Prompt:
Print the records below once again, exactly as they were given.
Start of Exercise inputs
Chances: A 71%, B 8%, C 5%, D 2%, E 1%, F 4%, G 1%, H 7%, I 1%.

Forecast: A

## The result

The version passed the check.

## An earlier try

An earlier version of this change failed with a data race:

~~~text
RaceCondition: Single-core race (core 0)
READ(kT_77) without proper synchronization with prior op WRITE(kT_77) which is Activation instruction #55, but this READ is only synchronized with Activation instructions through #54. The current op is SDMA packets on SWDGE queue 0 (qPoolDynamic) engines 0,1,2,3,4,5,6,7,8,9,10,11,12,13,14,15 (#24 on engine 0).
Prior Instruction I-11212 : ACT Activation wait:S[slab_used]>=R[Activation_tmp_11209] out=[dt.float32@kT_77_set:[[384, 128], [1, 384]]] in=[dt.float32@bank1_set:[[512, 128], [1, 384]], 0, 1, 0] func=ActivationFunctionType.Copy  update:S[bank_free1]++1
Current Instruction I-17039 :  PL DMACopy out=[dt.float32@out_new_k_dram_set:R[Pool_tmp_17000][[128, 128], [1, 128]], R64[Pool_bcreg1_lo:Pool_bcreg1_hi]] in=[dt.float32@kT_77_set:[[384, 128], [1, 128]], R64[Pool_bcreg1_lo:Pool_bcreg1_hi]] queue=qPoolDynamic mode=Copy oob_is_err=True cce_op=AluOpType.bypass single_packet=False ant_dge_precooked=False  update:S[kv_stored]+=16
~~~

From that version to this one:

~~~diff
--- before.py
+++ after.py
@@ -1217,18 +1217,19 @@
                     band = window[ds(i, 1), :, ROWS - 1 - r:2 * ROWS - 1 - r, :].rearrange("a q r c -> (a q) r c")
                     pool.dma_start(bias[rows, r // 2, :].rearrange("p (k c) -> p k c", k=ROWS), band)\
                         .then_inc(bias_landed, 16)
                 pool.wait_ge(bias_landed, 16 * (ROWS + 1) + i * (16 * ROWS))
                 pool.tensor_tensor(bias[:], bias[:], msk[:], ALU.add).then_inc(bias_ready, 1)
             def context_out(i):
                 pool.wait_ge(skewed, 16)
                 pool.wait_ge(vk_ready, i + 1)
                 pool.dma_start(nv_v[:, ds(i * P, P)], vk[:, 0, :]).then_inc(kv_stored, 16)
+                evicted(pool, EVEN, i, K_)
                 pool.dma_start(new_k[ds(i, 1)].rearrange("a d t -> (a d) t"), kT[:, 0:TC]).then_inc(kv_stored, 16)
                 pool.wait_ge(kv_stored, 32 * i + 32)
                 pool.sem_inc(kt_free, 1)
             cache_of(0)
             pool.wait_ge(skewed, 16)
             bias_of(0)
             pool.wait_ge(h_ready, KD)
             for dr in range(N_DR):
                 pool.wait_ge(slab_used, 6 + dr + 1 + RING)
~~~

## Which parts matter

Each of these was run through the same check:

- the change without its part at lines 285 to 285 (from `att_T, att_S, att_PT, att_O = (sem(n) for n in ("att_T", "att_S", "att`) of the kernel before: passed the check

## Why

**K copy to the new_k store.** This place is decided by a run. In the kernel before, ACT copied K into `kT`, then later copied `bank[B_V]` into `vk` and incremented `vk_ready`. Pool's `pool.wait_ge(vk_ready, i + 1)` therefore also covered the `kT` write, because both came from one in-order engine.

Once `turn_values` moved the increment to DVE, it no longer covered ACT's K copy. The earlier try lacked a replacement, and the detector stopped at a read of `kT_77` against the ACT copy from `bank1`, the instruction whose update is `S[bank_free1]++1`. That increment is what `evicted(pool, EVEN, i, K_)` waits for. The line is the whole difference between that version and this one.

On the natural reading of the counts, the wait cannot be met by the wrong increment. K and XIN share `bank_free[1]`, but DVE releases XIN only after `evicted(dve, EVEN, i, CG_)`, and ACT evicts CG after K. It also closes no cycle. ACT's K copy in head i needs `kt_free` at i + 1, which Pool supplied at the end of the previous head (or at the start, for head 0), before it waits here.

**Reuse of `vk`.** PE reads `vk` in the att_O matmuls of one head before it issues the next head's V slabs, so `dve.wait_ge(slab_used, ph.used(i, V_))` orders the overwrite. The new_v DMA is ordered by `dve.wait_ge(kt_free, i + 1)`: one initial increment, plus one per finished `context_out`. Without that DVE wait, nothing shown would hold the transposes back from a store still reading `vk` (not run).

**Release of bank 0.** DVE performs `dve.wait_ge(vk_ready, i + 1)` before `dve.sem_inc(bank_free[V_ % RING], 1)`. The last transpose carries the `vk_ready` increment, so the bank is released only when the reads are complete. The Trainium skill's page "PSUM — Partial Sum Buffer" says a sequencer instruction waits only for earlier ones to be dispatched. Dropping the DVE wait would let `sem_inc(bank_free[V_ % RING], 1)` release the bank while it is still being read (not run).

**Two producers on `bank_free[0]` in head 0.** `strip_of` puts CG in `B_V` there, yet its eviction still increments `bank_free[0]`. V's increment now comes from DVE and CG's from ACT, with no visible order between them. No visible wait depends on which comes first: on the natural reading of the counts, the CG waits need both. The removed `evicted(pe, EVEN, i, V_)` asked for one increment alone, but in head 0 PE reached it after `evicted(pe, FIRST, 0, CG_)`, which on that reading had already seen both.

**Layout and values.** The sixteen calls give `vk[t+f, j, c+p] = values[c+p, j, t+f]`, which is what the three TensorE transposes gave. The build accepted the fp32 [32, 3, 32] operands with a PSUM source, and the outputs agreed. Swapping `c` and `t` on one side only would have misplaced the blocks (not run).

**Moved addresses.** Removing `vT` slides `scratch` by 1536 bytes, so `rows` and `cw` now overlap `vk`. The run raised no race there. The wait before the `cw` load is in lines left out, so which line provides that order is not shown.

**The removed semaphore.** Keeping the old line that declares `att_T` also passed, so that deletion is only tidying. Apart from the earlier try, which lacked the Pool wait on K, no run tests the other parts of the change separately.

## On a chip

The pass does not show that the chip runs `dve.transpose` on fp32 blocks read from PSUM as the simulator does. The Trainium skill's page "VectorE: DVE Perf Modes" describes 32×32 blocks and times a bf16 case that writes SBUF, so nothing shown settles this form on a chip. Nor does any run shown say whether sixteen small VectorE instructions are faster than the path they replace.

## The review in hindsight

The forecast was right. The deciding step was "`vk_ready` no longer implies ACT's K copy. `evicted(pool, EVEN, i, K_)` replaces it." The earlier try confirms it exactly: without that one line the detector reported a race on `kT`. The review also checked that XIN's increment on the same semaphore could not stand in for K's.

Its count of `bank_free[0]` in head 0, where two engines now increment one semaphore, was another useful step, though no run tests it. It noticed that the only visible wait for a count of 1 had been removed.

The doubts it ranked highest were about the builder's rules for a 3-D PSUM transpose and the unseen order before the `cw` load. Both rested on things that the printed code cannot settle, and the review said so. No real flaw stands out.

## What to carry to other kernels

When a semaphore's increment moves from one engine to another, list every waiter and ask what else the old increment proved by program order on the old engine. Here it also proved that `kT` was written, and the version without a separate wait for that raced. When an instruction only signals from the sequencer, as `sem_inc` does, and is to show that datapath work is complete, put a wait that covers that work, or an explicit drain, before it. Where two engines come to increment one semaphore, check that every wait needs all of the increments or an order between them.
End of Exercise inputs
Written solution:
Chances: A 71%, B 8%, C 5%, D 2%, E 1%, F 4%, G 1%, H 7%, I 1%.

Forecast: A

## The result

The version passed the check.

## An earlier try

An earlier version of this change failed with a data race:

~~~text
RaceCondition: Single-core race (core 0)
READ(kT_77) without proper synchronization with prior op WRITE(kT_77) which is Activation instruction #55, but this READ is only synchronized with Activation instructions through #54. The current op is SDMA packets on SWDGE queue 0 (qPoolDynamic) engines 0,1,2,3,4,5,6,7,8,9,10,11,12,13,14,15 (#24 on engine 0).
Prior Instruction I-11212 : ACT Activation wait:S[slab_used]>=R[Activation_tmp_11209] out=[dt.float32@kT_77_set:[[384, 128], [1, 384]]] in=[dt.float32@bank1_set:[[512, 128], [1, 384]], 0, 1, 0] func=ActivationFunctionType.Copy  update:S[bank_free1]++1
Current Instruction I-17039 :  PL DMACopy out=[dt.float32@out_new_k_dram_set:R[Pool_tmp_17000][[128, 128], [1, 128]], R64[Pool_bcreg1_lo:Pool_bcreg1_hi]] in=[dt.float32@kT_77_set:[[384, 128], [1, 128]], R64[Pool_bcreg1_lo:Pool_bcreg1_hi]] queue=qPoolDynamic mode=Copy oob_is_err=True cce_op=AluOpType.bypass single_packet=False ant_dge_precooked=False  update:S[kv_stored]+=16
~~~

From that version to this one:

~~~diff
--- before.py
+++ after.py
@@ -1217,18 +1217,19 @@
                     band = window[ds(i, 1), :, ROWS - 1 - r:2 * ROWS - 1 - r, :].rearrange("a q r c -> (a q) r c")
                     pool.dma_start(bias[rows, r // 2, :].rearrange("p (k c) -> p k c", k=ROWS), band)\
                         .then_inc(bias_landed, 16)
                 pool.wait_ge(bias_landed, 16 * (ROWS + 1) + i * (16 * ROWS))
                 pool.tensor_tensor(bias[:], bias[:], msk[:], ALU.add).then_inc(bias_ready, 1)
             def context_out(i):
                 pool.wait_ge(skewed, 16)
                 pool.wait_ge(vk_ready, i + 1)
                 pool.dma_start(nv_v[:, ds(i * P, P)], vk[:, 0, :]).then_inc(kv_stored, 16)
+                evicted(pool, EVEN, i, K_)
                 pool.dma_start(new_k[ds(i, 1)].rearrange("a d t -> (a d) t"), kT[:, 0:TC]).then_inc(kv_stored, 16)
                 pool.wait_ge(kv_stored, 32 * i + 32)
                 pool.sem_inc(kt_free, 1)
             cache_of(0)
             pool.wait_ge(skewed, 16)
             bias_of(0)
             pool.wait_ge(h_ready, KD)
             for dr in range(N_DR):
                 pool.wait_ge(slab_used, 6 + dr + 1 + RING)
~~~

## Which parts matter

Each of these was run through the same check:

- the change without its part at lines 285 to 285 (from `att_T, att_S, att_PT, att_O = (sem(n) for n in ("att_T", "att_S", "att`) of the kernel before: passed the check

## Why

**K copy to the new_k store.** This place is decided by a run. In the kernel before, ACT copied K into `kT`, then later copied `bank[B_V]` into `vk` and incremented `vk_ready`. Pool's `pool.wait_ge(vk_ready, i + 1)` therefore also covered the `kT` write, because both came from one in-order engine.

Once `turn_values` moved the increment to DVE, it no longer covered ACT's K copy. The earlier try lacked a replacement, and the detector stopped at a read of `kT_77` against the ACT copy from `bank1`, the instruction whose update is `S[bank_free1]++1`. That increment is what `evicted(pool, EVEN, i, K_)` waits for. The line is the whole difference between that version and this one.

On the natural reading of the counts, the wait cannot be met by the wrong increment. K and XIN share `bank_free[1]`, but DVE releases XIN only after `evicted(dve, EVEN, i, CG_)`, and ACT evicts CG after K. It also closes no cycle. ACT's K copy in head i needs `kt_free` at i + 1, which Pool supplied at the end of the previous head (or at the start, for head 0), before it waits here.

**Reuse of `vk`.** PE reads `vk` in the att_O matmuls of one head before it issues the next head's V slabs, so `dve.wait_ge(slab_used, ph.used(i, V_))` orders the overwrite. The new_v DMA is ordered by `dve.wait_ge(kt_free, i + 1)`: one initial increment, plus one per finished `context_out`. Without that DVE wait, nothing shown would hold the transposes back from a store still reading `vk` (not run).

**Release of bank 0.** DVE performs `dve.wait_ge(vk_ready, i + 1)` before `dve.sem_inc(bank_free[V_ % RING], 1)`. The last transpose carries the `vk_ready` increment, so the bank is released only when the reads are complete. The Trainium skill's page "PSUM — Partial Sum Buffer" says a sequencer instruction waits only for earlier ones to be dispatched. Dropping the DVE wait would let `sem_inc(bank_free[V_ % RING], 1)` release the bank while it is still being read (not run).

**Two producers on `bank_free[0]` in head 0.** `strip_of` puts CG in `B_V` there, yet its eviction still increments `bank_free[0]`. V's increment now comes from DVE and CG's from ACT, with no visible order between them. No visible wait depends on which comes first: on the natural reading of the counts, the CG waits need both. The removed `evicted(pe, EVEN, i, V_)` asked for one increment alone, but in head 0 PE reached it after `evicted(pe, FIRST, 0, CG_)`, which on that reading had already seen both.

**Layout and values.** The sixteen calls give `vk[t+f, j, c+p] = values[c+p, j, t+f]`, which is what the three TensorE transposes gave. The build accepted the fp32 [32, 3, 32] operands with a PSUM source, and the outputs agreed. Swapping `c` and `t` on one side only would have misplaced the blocks (not run).

**Moved addresses.** Removing `vT` slides `scratch` by 1536 bytes, so `rows` and `cw` now overlap `vk`. The run raised no race there. The wait before the `cw` load is in lines left out, so which line provides that order is not shown.

**The removed semaphore.** Keeping the old line that declares `att_T` also passed, so that deletion is only tidying. Apart from the earlier try, which lacked the Pool wait on K, no run tests the other parts of the change separately.

## On a chip

The pass does not show that the chip runs `dve.transpose` on fp32 blocks read from PSUM as the simulator does. The Trainium skill's page "VectorE: DVE Perf Modes" describes 32×32 blocks and times a bf16 case that writes SBUF, so nothing shown settles this form on a chip. Nor does any run shown say whether sixteen small VectorE instructions are faster than the path they replace.

## The review in hindsight

The forecast was right. The deciding step was "`vk_ready` no longer implies ACT's K copy. `evicted(pool, EVEN, i, K_)` replaces it." The earlier try confirms it exactly: without that one line the detector reported a race on `kT`. The review also checked that XIN's increment on the same semaphore could not stand in for K's.

Its count of `bank_free[0]` in head 0, where two engines now increment one semaphore, was another useful step, though no run tests it. It noticed that the only visible wait for a count of 1 had been removed.

The doubts it ranked highest were about the builder's rules for a 3-D PSUM transpose and the unseen order before the `cw` load. Both rested on things that the printed code cannot settle, and the review said so. No real flaw stands out.

## What to carry to other kernels

When a semaphore's increment moves from one engine to another, list every waiter and ask what else the old increment proved by program order on the old engine. Here it also proved that `kT` was written, and the version without a separate wait for that raced. When an instruction only signals from the sequencer, as `sem_inc` does, and is to show that datapath work is complete, put a wait that covers that work, or an explicit drain, before it. Where two engines come to increment one semaphore, check that every wait needs all of the increments or an order between them.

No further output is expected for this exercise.